## [Task item]
Which lines below contain "every"? Pull them out.

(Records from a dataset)
-*-
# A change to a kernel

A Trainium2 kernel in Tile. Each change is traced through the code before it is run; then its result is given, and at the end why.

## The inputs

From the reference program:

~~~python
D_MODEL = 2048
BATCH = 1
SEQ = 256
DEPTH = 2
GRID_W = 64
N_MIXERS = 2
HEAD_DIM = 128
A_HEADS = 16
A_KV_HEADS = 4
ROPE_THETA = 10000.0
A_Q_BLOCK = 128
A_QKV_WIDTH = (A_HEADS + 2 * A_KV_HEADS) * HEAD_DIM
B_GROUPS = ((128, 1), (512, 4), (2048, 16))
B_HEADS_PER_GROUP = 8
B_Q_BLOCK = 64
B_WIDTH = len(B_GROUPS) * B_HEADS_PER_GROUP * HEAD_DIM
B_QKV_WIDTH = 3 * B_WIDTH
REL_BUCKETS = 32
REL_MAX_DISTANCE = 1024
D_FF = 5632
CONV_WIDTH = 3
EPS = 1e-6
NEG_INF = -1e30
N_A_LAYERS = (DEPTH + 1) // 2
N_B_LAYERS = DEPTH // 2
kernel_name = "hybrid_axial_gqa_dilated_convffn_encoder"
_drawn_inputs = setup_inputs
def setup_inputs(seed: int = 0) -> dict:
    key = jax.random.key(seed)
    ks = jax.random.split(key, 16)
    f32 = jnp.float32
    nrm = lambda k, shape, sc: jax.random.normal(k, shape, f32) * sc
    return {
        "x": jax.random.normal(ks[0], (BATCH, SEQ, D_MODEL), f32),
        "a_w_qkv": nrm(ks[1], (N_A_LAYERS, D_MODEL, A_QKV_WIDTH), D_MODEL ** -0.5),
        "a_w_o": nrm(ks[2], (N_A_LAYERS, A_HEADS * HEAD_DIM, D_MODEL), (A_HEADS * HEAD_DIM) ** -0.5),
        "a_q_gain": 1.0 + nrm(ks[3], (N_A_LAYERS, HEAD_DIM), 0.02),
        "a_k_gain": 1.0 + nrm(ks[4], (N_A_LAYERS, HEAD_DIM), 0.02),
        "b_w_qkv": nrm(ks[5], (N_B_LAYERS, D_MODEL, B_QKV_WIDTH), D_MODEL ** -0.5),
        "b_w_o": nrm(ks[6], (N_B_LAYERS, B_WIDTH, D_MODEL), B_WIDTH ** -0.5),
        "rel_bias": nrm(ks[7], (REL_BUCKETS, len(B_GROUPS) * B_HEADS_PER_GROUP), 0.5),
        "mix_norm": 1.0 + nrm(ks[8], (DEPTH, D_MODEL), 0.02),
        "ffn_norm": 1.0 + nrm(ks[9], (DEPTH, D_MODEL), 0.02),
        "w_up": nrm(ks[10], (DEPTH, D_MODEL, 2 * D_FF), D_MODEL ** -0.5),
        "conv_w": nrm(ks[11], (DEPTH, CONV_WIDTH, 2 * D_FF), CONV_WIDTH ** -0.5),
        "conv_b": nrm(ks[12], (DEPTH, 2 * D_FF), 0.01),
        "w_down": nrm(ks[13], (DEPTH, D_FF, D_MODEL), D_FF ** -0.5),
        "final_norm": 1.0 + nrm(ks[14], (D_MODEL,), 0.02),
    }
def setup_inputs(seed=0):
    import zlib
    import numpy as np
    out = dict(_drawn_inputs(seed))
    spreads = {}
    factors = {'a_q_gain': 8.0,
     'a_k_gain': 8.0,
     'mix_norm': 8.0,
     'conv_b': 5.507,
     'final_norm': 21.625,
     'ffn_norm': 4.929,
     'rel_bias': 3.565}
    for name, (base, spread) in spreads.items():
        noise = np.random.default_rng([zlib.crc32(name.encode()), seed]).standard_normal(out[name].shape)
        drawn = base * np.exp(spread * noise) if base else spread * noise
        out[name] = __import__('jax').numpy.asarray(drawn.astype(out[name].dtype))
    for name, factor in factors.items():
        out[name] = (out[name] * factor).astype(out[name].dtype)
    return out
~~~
-*-
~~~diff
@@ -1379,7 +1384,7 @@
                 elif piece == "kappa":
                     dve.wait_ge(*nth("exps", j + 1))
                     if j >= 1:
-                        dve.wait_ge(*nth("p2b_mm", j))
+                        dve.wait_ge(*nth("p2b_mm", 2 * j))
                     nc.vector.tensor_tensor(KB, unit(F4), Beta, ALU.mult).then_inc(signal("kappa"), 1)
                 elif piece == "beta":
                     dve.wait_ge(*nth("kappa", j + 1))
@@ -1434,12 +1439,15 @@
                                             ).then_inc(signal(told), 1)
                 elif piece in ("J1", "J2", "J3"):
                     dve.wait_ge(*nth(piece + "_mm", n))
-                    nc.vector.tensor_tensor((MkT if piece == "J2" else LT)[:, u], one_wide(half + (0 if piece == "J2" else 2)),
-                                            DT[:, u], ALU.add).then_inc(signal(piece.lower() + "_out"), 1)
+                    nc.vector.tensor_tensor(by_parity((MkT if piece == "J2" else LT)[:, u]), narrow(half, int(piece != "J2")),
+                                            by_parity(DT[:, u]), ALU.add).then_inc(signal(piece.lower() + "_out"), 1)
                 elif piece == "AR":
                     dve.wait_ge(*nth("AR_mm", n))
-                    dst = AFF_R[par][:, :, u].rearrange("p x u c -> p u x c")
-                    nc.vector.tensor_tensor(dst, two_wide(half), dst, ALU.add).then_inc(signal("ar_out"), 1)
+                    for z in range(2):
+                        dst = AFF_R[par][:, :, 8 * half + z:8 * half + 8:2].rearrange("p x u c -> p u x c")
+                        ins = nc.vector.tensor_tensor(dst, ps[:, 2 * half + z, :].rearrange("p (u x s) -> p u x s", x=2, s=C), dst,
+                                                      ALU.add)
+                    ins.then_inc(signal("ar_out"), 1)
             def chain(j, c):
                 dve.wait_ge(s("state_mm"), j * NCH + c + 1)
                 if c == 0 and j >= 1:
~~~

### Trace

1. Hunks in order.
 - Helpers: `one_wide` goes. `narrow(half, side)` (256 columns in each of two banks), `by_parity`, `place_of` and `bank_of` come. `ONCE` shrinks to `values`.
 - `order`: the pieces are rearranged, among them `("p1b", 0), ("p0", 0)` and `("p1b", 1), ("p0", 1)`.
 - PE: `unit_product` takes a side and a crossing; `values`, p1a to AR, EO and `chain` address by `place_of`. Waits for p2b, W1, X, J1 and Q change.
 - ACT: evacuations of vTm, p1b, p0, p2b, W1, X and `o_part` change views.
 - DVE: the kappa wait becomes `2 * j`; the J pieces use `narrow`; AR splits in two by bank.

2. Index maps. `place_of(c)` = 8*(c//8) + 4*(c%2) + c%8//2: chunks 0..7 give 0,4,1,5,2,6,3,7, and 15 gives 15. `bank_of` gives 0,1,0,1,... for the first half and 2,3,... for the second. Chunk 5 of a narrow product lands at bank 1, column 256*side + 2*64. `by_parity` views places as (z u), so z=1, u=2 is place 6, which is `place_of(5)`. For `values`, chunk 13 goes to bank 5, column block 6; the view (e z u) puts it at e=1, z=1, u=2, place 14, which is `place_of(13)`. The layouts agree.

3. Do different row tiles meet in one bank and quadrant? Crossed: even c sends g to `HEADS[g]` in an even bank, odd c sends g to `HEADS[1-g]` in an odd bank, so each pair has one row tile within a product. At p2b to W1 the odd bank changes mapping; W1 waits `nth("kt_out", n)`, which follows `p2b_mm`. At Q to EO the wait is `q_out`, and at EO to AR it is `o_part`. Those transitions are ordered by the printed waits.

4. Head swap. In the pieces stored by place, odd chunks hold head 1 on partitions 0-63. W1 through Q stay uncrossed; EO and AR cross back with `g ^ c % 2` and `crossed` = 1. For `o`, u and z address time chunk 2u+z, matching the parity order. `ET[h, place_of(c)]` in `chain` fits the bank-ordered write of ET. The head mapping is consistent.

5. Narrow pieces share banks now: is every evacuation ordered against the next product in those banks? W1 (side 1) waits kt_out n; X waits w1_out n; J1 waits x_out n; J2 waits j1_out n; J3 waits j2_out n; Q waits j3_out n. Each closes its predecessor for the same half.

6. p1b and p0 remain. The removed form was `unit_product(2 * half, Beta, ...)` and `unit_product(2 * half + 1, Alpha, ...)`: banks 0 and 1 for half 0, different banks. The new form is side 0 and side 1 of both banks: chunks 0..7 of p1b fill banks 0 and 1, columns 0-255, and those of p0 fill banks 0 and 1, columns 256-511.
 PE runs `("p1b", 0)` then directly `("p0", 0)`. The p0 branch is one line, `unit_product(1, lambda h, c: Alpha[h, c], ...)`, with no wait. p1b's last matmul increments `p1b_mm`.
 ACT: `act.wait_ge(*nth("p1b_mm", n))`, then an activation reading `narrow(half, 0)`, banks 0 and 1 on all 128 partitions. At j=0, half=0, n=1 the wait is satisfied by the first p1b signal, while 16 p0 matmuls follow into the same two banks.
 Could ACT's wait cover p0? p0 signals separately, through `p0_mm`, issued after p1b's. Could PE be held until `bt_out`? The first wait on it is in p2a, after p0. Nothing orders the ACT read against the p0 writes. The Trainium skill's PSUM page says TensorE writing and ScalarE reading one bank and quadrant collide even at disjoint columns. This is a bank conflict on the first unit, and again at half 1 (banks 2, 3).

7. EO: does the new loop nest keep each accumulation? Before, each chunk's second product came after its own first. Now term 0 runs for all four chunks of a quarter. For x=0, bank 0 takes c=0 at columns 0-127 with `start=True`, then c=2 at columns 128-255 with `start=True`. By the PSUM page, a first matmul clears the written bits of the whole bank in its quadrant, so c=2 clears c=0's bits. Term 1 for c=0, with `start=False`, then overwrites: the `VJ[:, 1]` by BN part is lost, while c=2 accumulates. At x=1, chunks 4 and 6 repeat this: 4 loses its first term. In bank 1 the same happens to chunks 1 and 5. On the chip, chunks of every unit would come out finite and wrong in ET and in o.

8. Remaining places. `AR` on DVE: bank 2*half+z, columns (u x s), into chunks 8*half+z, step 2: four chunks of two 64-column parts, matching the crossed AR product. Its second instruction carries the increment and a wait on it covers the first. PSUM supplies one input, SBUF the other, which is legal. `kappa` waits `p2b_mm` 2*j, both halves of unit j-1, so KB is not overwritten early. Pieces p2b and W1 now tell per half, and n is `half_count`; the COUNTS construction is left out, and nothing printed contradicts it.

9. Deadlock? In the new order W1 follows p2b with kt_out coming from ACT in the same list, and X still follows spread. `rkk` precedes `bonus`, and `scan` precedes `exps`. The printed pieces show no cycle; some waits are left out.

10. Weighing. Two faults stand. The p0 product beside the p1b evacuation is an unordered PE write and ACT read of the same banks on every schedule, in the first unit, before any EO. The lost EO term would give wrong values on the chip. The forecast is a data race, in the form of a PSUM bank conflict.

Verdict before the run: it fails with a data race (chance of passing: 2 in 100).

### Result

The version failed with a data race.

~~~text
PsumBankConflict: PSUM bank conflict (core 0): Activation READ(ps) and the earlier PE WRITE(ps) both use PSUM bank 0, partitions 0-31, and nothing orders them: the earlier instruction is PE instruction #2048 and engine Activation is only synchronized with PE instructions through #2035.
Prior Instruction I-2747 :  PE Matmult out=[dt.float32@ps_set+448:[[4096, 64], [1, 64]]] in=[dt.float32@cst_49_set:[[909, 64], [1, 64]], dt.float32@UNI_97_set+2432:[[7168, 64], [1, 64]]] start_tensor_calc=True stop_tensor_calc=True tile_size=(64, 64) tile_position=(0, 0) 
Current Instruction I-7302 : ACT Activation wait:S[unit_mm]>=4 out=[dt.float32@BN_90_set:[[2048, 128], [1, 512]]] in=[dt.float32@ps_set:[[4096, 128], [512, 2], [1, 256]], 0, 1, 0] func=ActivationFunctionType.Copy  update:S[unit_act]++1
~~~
-*-
## [Output below]
5. Narrow pieces share banks now: is every evacuation ordered against the next product in those banks? W1 (side 1) waits kt_out n; X waits w1_out n; J1 waits x_out n; J2 waits j1_out n; J3 waits j2_out n; Q waits j3_out n. Each closes its predecessor for the same half.
7. EO: does the new loop nest keep each accumulation? Before, each chunk's second product came after its own first. Now term 0 runs for all four chunks of a quarter. For x=0, bank 0 takes c=0 at columns 0-127 with `start=True`, then c=2 at columns 128-255 with `start=True`. By the PSUM page, a first matmul clears the written bits of the whole bank in its quadrant, so c=2 clears c=0's bits. Term 1 for c=0, with `start=False`, then overwrites: the `VJ[:, 1]` by BN part is lost, while c=2 accumulates. At x=1, chunks 4 and 6 repeat this: 4 loses its first term. In bank 1 the same happens to chunks 1 and 5. On the chip, chunks of every unit would come out finite and wrong in ET and in o.
10. Weighing. Two faults stand. The p0 product beside the p1b evacuation is an unordered PE write and ACT read of the same banks on every schedule, in the first unit, before any EO. The lost EO term would give wrong values on the chip. The forecast is a data race, in the form of a PSUM bank conflict.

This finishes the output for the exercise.